Exercise prompt
If a line in the listing below includes the string "dtype", pull it out.

Data in this exercise
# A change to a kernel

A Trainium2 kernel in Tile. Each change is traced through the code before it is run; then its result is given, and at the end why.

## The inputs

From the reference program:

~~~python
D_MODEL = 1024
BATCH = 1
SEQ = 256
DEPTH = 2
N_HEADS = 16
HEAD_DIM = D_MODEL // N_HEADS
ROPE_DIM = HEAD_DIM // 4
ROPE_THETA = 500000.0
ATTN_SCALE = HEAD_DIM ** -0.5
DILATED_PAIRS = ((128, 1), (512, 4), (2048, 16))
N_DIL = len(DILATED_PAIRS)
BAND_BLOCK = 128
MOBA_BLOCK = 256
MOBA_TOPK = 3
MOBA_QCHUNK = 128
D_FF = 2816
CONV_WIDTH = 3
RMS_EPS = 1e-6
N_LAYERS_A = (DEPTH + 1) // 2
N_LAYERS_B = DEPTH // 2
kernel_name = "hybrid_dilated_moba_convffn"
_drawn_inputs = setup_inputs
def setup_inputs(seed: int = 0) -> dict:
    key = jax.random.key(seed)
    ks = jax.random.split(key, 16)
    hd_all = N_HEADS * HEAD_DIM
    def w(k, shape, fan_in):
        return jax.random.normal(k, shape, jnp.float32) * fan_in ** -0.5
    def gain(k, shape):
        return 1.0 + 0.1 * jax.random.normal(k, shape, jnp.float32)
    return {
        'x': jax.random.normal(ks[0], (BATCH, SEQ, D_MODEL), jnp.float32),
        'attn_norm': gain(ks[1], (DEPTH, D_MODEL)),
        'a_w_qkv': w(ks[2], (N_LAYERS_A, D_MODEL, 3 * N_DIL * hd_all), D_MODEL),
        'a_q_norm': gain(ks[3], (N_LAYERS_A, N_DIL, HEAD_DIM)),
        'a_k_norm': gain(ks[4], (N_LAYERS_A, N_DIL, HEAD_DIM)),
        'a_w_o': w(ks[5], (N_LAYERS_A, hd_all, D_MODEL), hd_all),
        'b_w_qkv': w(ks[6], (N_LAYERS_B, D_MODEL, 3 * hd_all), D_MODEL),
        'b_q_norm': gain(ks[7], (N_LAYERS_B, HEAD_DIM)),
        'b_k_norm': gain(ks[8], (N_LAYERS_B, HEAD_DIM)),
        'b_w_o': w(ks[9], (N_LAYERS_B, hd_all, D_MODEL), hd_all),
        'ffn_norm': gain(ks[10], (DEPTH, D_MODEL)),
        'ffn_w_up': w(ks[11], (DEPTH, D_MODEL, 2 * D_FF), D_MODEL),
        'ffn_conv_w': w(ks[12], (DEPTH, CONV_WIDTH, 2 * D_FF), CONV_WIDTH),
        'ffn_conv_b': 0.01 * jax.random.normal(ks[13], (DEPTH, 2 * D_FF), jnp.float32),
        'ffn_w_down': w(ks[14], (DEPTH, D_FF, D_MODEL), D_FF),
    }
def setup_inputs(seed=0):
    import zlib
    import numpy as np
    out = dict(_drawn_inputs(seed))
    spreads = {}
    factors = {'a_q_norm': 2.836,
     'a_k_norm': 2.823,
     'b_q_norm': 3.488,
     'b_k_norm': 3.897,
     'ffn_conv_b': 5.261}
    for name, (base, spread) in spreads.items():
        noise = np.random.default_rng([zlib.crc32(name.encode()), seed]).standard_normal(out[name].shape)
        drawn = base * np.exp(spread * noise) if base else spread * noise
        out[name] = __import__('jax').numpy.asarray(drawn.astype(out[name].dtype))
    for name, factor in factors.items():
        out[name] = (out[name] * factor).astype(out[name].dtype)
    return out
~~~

Response
        out[name] = __import__('jax').numpy.asarray(drawn.astype(out[name].dtype))
        out[name] = (out[name] * factor).astype(out[name].dtype)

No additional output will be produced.